## INSTRUCTIONS FOR THE TASK
Please return all lines of the data below containing the string "fails".

[Collected data]
_ _ _ _ _ _ _

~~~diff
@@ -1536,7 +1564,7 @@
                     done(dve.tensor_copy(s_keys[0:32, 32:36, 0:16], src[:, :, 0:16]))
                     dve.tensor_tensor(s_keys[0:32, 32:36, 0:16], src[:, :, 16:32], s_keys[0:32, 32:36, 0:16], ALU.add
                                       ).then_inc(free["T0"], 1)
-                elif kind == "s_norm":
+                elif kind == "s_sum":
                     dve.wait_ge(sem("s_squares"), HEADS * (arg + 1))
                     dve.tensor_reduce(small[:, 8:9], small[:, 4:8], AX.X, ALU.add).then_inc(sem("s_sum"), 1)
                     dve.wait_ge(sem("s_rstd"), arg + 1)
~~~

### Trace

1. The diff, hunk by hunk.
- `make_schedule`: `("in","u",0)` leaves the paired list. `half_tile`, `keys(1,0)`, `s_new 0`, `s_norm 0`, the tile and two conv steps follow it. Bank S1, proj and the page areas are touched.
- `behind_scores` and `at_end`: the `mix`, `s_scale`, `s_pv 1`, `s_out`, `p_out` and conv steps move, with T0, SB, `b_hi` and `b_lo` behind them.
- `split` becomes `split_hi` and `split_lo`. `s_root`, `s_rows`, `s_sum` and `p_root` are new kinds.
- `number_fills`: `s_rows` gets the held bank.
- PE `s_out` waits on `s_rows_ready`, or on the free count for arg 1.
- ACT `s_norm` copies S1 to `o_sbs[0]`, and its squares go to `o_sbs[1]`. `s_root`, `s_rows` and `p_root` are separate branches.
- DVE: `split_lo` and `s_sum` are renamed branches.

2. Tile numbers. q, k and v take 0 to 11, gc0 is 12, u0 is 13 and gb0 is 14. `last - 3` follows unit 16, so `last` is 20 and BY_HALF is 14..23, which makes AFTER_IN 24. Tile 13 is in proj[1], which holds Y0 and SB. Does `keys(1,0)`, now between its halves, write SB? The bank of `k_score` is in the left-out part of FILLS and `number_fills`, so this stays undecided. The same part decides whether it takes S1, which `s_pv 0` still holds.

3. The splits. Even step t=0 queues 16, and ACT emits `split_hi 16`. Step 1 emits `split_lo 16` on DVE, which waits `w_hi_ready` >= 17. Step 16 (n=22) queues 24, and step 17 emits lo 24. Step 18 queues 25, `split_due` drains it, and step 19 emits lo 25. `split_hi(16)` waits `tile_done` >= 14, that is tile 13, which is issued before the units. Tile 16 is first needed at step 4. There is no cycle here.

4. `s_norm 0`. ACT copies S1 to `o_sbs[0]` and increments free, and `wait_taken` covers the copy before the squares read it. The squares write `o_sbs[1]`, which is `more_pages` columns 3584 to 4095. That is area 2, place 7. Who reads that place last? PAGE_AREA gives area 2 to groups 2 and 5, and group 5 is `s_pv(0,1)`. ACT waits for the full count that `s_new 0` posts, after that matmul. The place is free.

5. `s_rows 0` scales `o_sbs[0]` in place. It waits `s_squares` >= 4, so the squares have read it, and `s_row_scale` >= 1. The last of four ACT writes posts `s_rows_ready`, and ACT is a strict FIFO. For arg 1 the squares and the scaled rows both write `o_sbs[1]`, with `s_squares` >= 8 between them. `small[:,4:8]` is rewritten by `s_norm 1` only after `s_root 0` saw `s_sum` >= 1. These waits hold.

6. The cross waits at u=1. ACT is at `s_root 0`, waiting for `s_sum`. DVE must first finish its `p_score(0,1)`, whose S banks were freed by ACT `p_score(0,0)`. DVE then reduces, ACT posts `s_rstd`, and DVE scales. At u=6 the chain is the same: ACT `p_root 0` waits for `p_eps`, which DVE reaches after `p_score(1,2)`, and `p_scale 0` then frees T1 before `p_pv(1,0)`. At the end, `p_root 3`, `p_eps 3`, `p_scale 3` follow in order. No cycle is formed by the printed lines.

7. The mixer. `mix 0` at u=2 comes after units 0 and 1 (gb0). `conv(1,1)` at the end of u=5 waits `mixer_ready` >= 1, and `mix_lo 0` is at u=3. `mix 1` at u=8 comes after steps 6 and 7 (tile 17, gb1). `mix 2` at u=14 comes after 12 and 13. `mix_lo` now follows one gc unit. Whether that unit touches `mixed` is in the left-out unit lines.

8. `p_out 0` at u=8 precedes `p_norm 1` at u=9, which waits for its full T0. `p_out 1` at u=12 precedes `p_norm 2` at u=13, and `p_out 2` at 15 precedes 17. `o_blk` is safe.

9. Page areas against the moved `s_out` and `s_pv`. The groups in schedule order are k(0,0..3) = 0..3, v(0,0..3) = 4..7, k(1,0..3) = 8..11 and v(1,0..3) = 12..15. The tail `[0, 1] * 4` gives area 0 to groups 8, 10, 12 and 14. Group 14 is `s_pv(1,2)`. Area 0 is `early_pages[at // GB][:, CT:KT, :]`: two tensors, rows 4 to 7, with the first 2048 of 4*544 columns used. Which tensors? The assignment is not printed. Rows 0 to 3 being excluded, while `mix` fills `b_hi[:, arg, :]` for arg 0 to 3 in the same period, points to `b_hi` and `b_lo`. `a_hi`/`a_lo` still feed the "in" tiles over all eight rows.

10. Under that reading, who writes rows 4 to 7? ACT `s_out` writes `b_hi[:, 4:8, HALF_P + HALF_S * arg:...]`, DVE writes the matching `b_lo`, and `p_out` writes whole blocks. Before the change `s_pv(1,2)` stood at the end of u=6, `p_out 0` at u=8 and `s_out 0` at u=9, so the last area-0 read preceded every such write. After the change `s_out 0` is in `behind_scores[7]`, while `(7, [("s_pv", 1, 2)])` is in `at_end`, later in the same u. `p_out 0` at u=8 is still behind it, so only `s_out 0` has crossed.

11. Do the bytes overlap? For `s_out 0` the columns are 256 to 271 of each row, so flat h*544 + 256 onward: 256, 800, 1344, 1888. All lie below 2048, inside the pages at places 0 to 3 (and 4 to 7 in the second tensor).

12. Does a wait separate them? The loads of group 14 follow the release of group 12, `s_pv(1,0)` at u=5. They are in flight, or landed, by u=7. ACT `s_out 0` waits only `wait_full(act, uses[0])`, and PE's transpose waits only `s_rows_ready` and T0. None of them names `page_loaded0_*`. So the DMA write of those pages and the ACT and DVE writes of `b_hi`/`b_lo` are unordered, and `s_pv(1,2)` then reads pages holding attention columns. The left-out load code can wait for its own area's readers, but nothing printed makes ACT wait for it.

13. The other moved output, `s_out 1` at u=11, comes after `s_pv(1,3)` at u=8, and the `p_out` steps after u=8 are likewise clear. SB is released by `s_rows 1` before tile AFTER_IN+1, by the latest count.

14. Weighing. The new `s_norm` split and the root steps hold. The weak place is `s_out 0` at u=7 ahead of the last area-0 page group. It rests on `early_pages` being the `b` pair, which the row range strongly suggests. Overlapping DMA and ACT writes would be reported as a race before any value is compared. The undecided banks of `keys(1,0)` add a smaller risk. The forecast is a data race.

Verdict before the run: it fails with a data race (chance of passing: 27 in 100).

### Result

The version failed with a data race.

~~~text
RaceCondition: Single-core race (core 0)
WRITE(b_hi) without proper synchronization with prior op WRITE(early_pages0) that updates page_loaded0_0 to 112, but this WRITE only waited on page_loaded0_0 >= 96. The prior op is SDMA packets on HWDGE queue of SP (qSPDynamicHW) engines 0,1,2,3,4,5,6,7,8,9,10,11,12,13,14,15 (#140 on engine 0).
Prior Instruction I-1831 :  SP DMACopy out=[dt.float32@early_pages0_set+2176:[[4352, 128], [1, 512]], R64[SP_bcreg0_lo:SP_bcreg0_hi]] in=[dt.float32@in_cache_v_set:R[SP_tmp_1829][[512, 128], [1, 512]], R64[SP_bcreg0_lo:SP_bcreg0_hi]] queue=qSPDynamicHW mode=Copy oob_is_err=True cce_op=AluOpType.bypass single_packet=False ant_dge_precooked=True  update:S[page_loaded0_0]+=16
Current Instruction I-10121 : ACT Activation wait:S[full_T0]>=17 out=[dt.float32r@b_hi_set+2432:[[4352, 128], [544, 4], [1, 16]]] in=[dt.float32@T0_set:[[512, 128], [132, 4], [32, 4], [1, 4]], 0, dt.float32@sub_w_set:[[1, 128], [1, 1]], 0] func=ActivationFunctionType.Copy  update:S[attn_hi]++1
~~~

_ _ _ _ _ _ _

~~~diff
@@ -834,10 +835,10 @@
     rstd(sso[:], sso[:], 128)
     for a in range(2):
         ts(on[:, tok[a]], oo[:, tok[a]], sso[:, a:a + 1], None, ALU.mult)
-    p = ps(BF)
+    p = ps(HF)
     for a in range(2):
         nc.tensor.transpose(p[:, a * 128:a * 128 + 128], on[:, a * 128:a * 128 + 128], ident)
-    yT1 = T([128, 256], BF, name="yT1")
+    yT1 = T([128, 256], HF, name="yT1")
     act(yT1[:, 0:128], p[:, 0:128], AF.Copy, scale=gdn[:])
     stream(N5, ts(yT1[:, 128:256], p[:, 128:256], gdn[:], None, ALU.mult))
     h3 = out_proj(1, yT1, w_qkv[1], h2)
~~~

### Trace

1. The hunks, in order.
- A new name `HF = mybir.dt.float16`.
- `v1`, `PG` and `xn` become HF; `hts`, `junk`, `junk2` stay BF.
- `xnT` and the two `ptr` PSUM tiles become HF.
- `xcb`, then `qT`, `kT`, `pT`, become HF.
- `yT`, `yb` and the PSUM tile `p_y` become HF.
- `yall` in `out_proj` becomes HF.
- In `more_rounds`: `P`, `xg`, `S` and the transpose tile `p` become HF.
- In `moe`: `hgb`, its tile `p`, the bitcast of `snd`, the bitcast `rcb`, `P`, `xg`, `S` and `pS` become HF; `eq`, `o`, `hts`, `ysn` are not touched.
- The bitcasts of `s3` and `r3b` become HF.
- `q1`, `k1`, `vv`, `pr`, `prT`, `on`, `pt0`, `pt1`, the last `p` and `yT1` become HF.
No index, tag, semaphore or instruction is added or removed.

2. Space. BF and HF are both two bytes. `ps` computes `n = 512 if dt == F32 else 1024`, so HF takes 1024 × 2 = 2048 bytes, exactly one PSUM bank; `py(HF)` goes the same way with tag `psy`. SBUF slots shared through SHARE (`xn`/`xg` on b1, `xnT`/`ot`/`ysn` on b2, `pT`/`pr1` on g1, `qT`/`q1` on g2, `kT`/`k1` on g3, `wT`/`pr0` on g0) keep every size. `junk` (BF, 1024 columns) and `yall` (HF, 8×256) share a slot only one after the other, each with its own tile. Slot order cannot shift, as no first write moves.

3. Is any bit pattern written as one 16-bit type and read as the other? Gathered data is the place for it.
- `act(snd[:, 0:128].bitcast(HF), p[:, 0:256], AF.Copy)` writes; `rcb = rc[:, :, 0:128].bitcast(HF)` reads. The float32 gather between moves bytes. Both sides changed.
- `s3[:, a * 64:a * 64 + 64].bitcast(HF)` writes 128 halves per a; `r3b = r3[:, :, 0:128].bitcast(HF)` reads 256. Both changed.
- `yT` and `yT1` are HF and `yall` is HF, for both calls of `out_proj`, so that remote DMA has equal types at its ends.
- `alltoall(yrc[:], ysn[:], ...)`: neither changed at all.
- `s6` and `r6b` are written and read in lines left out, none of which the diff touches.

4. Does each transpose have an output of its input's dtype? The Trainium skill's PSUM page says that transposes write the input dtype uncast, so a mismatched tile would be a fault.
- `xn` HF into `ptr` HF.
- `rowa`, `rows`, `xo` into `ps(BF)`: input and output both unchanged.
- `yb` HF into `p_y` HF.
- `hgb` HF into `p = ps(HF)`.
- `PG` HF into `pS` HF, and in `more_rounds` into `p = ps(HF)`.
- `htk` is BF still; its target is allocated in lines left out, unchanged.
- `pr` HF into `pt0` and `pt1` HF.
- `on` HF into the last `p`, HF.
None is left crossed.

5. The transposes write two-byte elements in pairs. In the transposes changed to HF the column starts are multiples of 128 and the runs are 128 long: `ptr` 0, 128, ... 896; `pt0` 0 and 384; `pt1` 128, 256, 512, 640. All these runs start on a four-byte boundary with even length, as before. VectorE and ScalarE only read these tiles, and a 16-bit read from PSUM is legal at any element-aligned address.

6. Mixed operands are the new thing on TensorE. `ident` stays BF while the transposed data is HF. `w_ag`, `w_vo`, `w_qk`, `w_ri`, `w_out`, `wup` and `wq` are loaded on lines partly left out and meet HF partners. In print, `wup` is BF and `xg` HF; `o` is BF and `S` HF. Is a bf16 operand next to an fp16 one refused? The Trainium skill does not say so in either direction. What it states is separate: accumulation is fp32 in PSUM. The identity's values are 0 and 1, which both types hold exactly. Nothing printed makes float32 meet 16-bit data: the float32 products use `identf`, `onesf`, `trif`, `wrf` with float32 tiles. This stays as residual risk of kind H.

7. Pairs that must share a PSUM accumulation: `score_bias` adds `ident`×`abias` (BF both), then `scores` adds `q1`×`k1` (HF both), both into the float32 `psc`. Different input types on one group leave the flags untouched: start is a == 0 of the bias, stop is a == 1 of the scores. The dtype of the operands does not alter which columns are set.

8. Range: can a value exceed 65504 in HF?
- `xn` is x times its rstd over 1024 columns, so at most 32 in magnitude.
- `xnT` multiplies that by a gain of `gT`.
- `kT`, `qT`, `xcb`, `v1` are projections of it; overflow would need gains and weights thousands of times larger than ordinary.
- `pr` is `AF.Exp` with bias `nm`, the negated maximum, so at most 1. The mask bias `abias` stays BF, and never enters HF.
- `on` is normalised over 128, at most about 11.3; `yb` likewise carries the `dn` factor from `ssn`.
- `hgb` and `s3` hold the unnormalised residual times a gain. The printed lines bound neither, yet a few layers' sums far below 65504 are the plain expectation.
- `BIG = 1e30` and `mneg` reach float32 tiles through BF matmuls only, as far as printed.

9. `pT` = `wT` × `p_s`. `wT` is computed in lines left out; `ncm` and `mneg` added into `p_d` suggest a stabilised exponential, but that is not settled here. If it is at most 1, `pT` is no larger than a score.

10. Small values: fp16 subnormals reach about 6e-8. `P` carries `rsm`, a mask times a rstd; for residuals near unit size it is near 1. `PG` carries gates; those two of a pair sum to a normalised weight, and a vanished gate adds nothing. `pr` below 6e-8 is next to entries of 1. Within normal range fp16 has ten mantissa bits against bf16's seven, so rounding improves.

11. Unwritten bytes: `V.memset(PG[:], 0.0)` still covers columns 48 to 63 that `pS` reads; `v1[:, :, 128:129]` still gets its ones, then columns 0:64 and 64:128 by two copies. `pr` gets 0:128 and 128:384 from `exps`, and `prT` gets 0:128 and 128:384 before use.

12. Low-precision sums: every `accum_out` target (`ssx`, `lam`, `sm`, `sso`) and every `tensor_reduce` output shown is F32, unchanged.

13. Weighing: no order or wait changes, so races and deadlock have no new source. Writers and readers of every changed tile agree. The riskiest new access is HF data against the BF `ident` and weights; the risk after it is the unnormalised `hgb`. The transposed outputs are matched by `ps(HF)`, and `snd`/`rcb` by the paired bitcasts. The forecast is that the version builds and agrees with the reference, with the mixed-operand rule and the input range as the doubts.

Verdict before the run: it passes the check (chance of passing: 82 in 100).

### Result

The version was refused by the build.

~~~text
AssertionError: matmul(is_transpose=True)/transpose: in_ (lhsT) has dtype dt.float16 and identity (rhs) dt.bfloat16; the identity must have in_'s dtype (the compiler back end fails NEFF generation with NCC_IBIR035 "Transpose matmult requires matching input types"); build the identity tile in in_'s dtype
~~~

_ _ _ _ _ _ _

## RESULT FOR THIS TASK
Verdict before the run: it fails with a data race (chance of passing: 27 in 100).
AssertionError: matmul(is_transpose=True)/transpose: in_ (lhsT) has dtype dt.float16 and identity (rhs) dt.bfloat16; the identity must have in_'s dtype (the compiler back end fails NEFF generation with NCC_IBIR035 "Transpose matmult requires matching input types"); build the identity tile in in_'s dtype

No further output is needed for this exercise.